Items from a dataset
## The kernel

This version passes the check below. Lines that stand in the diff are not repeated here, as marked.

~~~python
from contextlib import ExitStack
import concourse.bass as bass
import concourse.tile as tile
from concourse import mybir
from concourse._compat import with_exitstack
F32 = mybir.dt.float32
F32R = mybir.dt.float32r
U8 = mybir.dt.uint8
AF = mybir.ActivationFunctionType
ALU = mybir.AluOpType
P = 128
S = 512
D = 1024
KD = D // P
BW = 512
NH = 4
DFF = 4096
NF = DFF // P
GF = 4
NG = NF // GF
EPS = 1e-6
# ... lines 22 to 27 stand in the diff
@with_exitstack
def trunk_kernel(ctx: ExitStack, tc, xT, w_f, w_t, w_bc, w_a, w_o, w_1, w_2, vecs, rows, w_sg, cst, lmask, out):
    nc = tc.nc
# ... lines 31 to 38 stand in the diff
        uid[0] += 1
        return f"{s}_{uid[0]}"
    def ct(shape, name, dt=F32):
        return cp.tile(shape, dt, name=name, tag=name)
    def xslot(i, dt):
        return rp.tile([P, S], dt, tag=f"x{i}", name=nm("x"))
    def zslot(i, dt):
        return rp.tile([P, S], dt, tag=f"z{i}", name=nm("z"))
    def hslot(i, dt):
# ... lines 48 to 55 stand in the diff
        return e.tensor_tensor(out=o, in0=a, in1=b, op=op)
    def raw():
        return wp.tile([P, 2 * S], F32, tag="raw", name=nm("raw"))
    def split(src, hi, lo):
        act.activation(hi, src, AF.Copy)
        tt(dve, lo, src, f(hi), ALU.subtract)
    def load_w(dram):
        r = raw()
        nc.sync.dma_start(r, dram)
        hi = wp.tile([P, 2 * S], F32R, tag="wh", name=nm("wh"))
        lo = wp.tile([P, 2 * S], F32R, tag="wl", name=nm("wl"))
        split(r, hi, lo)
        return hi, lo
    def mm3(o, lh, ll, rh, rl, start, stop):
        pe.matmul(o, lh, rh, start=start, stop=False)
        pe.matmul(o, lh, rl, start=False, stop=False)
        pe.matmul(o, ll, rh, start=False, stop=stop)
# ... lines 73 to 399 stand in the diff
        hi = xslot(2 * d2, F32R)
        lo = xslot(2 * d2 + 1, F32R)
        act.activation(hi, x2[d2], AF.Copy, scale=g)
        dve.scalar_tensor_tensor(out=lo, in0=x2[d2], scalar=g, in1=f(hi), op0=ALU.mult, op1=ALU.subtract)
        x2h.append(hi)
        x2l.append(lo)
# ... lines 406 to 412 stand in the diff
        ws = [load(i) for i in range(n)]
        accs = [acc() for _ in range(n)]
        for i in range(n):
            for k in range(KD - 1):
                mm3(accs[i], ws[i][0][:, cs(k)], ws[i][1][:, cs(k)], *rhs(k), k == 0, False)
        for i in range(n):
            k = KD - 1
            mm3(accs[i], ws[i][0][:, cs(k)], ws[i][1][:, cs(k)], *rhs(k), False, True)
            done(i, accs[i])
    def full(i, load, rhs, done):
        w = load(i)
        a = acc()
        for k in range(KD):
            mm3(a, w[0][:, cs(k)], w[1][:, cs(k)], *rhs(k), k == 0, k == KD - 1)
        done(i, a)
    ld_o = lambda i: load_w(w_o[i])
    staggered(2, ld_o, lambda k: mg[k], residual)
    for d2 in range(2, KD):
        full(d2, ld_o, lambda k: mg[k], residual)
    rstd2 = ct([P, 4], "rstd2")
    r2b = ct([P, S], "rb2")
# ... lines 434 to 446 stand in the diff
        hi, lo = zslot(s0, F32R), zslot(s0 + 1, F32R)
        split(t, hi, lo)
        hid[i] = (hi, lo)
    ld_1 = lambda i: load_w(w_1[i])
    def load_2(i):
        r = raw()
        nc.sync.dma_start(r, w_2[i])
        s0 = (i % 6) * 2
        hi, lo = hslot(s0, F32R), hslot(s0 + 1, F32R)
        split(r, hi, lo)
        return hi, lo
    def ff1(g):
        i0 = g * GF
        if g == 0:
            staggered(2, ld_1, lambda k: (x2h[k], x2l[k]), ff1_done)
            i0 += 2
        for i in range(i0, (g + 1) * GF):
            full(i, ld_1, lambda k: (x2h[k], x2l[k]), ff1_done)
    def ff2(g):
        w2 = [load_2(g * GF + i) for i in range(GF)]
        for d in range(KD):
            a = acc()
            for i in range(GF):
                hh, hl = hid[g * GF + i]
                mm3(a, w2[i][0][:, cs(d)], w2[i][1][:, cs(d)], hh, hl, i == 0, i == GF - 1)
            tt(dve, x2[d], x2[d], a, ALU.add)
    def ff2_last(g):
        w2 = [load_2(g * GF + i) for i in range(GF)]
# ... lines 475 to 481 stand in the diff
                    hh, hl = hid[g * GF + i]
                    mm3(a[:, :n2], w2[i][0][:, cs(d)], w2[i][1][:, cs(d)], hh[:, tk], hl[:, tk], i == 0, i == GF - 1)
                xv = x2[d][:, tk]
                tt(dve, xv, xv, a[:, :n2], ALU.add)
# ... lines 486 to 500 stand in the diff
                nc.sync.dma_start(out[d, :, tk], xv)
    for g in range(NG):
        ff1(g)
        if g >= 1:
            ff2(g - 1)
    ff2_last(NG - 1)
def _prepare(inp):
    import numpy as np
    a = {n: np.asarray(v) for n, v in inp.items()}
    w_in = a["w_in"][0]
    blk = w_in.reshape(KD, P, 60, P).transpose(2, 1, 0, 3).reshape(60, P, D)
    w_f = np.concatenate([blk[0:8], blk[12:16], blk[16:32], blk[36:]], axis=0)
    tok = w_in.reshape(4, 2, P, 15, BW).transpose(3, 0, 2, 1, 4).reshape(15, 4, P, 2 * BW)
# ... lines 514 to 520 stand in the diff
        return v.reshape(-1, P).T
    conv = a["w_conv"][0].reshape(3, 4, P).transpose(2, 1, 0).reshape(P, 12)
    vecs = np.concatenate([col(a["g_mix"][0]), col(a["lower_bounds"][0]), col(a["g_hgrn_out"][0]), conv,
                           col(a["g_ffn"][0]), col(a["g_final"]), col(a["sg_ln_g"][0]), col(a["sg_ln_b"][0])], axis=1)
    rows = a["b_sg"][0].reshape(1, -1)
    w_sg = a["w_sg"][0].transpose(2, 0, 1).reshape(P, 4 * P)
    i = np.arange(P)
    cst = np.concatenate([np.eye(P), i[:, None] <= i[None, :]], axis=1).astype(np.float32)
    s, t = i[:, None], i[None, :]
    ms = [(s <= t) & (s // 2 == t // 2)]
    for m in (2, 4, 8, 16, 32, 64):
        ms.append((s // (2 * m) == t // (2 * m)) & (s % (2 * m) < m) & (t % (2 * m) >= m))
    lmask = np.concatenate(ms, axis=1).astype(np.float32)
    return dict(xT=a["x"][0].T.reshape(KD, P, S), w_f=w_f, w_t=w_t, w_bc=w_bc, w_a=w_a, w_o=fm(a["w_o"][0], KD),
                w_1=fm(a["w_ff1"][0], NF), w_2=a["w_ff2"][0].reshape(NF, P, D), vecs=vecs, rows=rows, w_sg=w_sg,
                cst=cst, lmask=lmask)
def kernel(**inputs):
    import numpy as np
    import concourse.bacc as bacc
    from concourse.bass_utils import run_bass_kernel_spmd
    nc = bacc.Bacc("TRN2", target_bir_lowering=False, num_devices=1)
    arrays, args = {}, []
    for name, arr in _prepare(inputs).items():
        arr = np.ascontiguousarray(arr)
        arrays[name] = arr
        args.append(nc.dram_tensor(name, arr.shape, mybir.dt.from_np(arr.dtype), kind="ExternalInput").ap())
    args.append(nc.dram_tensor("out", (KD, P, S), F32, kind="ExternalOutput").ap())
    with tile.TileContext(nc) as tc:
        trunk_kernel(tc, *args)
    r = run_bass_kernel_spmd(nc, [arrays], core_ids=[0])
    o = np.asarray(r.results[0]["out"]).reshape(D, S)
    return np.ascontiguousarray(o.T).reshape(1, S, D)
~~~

§ Activity
Starting from the top of the records and ending at the line that contains "ALU = mybir.AluOpType", repeat each line exactly and return only those lines.

§ Result for this exercise
## The kernel

This version passes the check below. Lines that stand in the diff are not repeated here, as marked.

~~~python
from contextlib import ExitStack
import concourse.bass as bass
import concourse.tile as tile
from concourse import mybir
from concourse._compat import with_exitstack
F32 = mybir.dt.float32
F32R = mybir.dt.float32r
U8 = mybir.dt.uint8
AF = mybir.ActivationFunctionType
ALU = mybir.AluOpType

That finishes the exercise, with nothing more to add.